WHAT THIS TASK INVOLVES:
Your result will be the set of lines with "PRODUCTS", copied from the material below.

PROVIDED MATERIAL:
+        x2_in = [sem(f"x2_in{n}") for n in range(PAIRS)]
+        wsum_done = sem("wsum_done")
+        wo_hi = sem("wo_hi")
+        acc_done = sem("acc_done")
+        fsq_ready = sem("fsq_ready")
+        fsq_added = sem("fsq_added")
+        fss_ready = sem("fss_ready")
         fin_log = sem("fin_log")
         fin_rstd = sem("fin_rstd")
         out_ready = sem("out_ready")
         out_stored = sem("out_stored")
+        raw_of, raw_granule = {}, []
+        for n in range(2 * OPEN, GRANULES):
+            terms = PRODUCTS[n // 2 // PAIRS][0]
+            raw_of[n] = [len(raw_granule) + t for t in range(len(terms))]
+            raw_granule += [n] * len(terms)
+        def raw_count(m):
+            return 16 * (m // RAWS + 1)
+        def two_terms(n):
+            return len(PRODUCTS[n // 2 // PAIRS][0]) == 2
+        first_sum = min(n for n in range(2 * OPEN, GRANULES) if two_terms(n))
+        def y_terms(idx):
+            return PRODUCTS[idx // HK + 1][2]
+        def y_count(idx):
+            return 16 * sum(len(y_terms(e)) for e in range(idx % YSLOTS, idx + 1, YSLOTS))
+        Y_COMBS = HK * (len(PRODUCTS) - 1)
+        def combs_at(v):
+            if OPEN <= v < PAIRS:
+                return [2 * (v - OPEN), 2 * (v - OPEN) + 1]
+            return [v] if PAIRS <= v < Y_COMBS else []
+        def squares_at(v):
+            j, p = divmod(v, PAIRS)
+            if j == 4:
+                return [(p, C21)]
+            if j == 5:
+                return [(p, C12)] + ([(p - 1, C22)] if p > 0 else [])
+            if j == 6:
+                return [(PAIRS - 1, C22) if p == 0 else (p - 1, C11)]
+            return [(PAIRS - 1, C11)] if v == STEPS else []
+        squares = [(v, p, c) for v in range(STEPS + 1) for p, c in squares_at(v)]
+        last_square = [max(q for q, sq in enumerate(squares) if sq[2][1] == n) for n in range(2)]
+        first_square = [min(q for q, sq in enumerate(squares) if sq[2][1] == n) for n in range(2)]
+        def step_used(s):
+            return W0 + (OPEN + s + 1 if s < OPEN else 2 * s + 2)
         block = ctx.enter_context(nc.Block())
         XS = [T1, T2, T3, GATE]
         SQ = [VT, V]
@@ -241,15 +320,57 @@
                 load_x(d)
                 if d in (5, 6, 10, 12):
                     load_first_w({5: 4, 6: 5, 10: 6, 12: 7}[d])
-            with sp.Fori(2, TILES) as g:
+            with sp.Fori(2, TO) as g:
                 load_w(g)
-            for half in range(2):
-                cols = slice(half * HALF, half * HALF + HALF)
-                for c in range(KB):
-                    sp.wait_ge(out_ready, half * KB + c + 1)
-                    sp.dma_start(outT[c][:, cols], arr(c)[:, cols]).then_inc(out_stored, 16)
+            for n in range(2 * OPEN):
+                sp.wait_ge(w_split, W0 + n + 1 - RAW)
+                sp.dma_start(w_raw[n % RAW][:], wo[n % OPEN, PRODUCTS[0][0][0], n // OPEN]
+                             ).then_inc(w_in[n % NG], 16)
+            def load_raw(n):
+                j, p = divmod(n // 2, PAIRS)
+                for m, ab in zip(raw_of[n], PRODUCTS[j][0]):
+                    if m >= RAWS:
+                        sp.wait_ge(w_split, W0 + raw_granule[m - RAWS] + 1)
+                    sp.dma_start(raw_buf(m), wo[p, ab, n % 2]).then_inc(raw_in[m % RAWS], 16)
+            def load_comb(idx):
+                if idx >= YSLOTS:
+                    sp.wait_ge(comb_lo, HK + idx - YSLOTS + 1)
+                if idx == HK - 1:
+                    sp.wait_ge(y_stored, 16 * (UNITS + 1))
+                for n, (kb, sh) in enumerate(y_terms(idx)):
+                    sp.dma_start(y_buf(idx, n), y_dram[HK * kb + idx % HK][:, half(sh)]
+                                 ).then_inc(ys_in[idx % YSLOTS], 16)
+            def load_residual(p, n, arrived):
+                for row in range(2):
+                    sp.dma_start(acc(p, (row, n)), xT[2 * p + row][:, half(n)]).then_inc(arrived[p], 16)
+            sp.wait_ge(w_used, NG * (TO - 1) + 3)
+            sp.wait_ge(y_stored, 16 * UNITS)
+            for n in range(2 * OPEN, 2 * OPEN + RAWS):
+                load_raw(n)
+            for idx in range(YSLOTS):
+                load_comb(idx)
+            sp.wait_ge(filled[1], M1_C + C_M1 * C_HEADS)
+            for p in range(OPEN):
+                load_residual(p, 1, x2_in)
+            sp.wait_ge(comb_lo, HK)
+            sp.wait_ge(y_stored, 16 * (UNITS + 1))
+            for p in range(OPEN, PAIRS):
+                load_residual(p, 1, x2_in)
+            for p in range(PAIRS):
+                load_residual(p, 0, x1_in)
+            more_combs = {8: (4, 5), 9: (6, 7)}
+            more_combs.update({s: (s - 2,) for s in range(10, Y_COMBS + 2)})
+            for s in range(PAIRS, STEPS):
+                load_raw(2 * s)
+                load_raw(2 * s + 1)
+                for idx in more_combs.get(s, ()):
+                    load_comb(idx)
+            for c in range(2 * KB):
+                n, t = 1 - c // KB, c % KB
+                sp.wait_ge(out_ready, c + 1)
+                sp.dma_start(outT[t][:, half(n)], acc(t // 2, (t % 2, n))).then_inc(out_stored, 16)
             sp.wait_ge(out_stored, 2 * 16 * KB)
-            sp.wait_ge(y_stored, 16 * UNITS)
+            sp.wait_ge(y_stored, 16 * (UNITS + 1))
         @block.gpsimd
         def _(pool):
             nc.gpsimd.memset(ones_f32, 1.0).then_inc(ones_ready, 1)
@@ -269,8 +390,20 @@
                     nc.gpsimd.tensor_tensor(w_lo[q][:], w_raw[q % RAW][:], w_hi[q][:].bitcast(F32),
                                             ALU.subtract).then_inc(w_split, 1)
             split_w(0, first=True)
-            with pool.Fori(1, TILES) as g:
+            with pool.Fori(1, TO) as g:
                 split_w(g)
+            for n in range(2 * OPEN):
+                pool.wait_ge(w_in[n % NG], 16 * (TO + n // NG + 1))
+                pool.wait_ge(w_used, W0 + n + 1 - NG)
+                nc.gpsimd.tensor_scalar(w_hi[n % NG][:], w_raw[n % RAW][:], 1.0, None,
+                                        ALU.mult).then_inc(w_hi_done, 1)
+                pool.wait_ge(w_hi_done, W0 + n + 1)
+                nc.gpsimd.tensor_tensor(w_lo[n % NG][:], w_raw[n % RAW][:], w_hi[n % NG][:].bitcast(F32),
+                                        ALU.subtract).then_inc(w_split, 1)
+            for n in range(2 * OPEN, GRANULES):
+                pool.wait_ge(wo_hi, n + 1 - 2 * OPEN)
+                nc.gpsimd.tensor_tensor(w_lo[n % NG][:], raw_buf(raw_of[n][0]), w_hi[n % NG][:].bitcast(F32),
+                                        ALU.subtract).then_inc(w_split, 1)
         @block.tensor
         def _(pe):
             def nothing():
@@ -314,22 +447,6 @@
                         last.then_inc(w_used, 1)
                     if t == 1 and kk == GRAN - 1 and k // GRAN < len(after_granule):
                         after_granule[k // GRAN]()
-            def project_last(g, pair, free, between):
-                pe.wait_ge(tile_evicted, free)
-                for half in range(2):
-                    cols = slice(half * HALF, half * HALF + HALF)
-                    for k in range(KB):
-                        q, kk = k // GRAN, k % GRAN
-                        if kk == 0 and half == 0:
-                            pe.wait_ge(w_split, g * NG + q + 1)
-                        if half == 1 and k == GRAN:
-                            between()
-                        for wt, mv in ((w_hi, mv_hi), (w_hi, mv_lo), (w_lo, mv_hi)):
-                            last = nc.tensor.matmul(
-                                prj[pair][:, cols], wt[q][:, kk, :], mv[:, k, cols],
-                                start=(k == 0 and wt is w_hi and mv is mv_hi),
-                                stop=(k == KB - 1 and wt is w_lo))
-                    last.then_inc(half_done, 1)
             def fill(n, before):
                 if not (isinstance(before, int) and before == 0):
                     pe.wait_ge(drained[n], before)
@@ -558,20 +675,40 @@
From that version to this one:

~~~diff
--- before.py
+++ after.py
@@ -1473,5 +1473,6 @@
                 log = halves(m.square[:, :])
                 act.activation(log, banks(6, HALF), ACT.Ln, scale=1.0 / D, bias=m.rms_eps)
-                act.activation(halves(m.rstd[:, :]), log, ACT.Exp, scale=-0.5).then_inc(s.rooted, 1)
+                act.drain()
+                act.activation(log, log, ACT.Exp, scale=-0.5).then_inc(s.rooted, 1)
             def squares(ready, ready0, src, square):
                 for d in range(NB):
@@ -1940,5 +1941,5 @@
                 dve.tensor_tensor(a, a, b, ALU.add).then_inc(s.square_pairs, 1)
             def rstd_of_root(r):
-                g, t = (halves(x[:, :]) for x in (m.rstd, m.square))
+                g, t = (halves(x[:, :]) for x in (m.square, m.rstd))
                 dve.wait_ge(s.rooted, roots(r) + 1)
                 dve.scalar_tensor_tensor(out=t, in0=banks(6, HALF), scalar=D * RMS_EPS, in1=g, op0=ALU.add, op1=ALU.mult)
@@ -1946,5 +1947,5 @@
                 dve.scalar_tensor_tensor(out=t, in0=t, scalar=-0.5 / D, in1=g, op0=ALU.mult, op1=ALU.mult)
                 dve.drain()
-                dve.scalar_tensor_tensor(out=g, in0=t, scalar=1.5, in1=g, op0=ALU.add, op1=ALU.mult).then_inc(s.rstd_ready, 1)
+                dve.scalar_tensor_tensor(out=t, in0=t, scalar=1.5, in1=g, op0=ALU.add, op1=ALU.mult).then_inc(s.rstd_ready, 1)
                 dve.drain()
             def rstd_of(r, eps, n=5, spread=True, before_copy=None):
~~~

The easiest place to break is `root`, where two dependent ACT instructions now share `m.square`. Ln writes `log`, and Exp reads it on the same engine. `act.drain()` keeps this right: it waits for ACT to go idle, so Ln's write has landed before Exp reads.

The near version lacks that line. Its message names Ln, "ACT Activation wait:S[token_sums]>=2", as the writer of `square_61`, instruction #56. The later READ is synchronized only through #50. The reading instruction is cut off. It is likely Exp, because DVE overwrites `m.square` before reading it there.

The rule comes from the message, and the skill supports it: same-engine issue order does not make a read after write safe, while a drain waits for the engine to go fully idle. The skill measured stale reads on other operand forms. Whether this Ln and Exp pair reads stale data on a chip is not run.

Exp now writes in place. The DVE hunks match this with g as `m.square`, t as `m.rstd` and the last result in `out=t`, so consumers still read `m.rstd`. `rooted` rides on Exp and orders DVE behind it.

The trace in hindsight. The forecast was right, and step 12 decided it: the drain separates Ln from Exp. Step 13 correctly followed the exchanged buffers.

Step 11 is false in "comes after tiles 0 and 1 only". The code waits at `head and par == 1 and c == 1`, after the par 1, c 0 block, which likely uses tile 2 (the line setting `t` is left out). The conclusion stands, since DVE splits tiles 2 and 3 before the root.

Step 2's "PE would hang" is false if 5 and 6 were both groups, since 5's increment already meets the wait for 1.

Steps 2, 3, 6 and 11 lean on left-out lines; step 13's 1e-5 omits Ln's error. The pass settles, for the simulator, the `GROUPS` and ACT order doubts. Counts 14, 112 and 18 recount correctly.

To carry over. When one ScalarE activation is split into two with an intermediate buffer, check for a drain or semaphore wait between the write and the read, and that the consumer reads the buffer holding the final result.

TASK SOLUTION:
+            terms = PRODUCTS[n // 2 // PAIRS][0]
+            return len(PRODUCTS[n // 2 // PAIRS][0]) == 2
+            return PRODUCTS[idx // HK + 1][2]
+        Y_COMBS = HK * (len(PRODUCTS) - 1)
+                sp.dma_start(w_raw[n % RAW][:], wo[n % OPEN, PRODUCTS[0][0][0], n // OPEN]
+                for m, ab in zip(raw_of[n], PRODUCTS[j][0]):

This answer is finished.